## Activity
Copy verbatim the block of lines in the entries below whose first line contains "# Two-stream transformer" and whose last line contains "mla_w_uq_2: float32 [1, 384, 768]". Leave out all other lines.

## Record excerpts
□ □ □ □ □ □ □

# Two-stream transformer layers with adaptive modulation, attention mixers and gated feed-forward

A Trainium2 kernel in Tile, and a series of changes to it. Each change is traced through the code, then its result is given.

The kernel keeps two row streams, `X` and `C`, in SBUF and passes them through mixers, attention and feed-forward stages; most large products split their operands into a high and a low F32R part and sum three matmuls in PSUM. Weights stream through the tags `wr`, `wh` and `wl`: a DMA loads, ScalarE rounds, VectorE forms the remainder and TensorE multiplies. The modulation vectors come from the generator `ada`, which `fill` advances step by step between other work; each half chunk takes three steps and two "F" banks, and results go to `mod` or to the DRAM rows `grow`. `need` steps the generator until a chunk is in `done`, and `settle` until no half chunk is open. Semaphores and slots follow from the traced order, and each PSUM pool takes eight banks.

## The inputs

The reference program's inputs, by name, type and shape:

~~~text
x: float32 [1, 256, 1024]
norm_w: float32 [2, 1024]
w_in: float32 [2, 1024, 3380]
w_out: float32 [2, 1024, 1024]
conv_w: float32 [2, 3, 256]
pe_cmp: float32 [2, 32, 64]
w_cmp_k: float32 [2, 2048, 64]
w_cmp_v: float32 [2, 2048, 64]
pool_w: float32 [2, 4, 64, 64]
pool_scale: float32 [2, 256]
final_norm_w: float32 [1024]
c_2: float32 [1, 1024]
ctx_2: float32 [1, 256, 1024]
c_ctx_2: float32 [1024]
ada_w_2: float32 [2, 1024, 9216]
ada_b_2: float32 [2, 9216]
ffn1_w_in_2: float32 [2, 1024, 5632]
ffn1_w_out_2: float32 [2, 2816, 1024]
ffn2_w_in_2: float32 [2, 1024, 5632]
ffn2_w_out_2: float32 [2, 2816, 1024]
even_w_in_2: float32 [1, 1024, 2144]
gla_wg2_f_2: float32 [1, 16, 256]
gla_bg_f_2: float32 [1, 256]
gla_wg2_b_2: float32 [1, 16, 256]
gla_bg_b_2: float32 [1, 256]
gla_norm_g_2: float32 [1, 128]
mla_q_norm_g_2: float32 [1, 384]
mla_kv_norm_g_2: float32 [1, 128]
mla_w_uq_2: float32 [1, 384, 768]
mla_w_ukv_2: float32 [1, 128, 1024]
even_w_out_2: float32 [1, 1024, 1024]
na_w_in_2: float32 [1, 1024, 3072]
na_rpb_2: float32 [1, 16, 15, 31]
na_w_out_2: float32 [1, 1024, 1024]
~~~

□ □ □ □ □ □ □

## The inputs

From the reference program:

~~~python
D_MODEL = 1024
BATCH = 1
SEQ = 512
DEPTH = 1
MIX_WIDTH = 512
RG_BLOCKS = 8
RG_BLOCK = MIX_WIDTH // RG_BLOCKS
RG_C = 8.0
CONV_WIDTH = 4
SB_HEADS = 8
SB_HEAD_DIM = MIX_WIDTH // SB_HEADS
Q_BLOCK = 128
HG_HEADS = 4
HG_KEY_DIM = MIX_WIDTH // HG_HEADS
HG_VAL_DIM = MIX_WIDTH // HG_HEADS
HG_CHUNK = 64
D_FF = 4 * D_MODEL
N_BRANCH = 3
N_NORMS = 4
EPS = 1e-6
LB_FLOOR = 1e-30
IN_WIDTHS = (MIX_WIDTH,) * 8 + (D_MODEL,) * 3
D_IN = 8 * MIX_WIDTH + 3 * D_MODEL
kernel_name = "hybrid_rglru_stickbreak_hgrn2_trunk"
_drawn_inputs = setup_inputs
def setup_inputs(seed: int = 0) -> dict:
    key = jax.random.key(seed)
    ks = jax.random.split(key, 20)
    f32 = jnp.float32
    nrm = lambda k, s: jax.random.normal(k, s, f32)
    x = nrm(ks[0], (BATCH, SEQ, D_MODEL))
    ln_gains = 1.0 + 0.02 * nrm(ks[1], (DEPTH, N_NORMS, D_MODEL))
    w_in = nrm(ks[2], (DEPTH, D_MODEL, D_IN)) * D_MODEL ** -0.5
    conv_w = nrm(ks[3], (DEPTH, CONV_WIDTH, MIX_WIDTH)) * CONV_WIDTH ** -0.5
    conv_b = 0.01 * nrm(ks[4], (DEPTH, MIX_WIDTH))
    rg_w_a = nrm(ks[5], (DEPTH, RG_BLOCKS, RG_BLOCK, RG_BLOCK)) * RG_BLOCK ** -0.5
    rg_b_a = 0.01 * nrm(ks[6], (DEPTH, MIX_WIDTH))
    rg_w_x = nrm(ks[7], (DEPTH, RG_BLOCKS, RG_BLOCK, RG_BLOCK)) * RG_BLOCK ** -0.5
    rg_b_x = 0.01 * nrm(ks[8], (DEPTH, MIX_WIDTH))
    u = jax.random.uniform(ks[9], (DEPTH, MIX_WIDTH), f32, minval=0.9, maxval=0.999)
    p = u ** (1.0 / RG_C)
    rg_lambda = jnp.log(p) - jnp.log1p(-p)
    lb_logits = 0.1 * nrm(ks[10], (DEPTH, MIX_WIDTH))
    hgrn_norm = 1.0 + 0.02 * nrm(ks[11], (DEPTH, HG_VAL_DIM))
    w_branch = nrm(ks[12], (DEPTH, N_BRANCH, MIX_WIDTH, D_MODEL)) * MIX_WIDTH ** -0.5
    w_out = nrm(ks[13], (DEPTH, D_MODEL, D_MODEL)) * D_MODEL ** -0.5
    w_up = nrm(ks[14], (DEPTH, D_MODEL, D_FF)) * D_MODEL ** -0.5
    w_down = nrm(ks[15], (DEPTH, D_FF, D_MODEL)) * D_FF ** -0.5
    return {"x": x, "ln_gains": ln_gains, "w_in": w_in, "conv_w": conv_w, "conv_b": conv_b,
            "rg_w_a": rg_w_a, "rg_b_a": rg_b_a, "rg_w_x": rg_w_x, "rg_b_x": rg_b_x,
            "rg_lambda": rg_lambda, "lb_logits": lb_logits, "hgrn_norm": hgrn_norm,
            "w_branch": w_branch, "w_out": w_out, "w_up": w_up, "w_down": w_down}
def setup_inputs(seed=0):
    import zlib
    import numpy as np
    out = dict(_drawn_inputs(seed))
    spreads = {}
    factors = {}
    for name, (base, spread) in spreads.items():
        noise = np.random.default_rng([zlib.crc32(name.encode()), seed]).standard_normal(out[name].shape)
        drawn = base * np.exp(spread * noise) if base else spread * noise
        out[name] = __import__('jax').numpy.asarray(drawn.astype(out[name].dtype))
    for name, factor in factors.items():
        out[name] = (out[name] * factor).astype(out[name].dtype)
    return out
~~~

□ □ □ □ □ □ □

## Reply to the exercise
# Two-stream transformer layers with adaptive modulation, attention mixers and gated feed-forward

A Trainium2 kernel in Tile, and a series of changes to it. Each change is traced through the code, then its result is given.

The kernel keeps two row streams, `X` and `C`, in SBUF and passes them through mixers, attention and feed-forward stages; most large products split their operands into a high and a low F32R part and sum three matmuls in PSUM. Weights stream through the tags `wr`, `wh` and `wl`: a DMA loads, ScalarE rounds, VectorE forms the remainder and TensorE multiplies. The modulation vectors come from the generator `ada`, which `fill` advances step by step between other work; each half chunk takes three steps and two "F" banks, and results go to `mod` or to the DRAM rows `grow`. `need` steps the generator until a chunk is in `done`, and `settle` until no half chunk is open. Semaphores and slots follow from the traced order, and each PSUM pool takes eight banks.

## The inputs

The reference program's inputs, by name, type and shape:

~~~text
x: float32 [1, 256, 1024]
norm_w: float32 [2, 1024]
w_in: float32 [2, 1024, 3380]
w_out: float32 [2, 1024, 1024]
conv_w: float32 [2, 3, 256]
pe_cmp: float32 [2, 32, 64]
w_cmp_k: float32 [2, 2048, 64]
w_cmp_v: float32 [2, 2048, 64]
pool_w: float32 [2, 4, 64, 64]
pool_scale: float32 [2, 256]
final_norm_w: float32 [1024]
c_2: float32 [1, 1024]
ctx_2: float32 [1, 256, 1024]
c_ctx_2: float32 [1024]
ada_w_2: float32 [2, 1024, 9216]
ada_b_2: float32 [2, 9216]
ffn1_w_in_2: float32 [2, 1024, 5632]
ffn1_w_out_2: float32 [2, 2816, 1024]
ffn2_w_in_2: float32 [2, 1024, 5632]
ffn2_w_out_2: float32 [2, 2816, 1024]
even_w_in_2: float32 [1, 1024, 2144]
gla_wg2_f_2: float32 [1, 16, 256]
gla_bg_f_2: float32 [1, 256]
gla_wg2_b_2: float32 [1, 16, 256]
gla_bg_b_2: float32 [1, 256]
gla_norm_g_2: float32 [1, 128]
mla_q_norm_g_2: float32 [1, 384]
mla_kv_norm_g_2: float32 [1, 128]
mla_w_uq_2: float32 [1, 384, 768]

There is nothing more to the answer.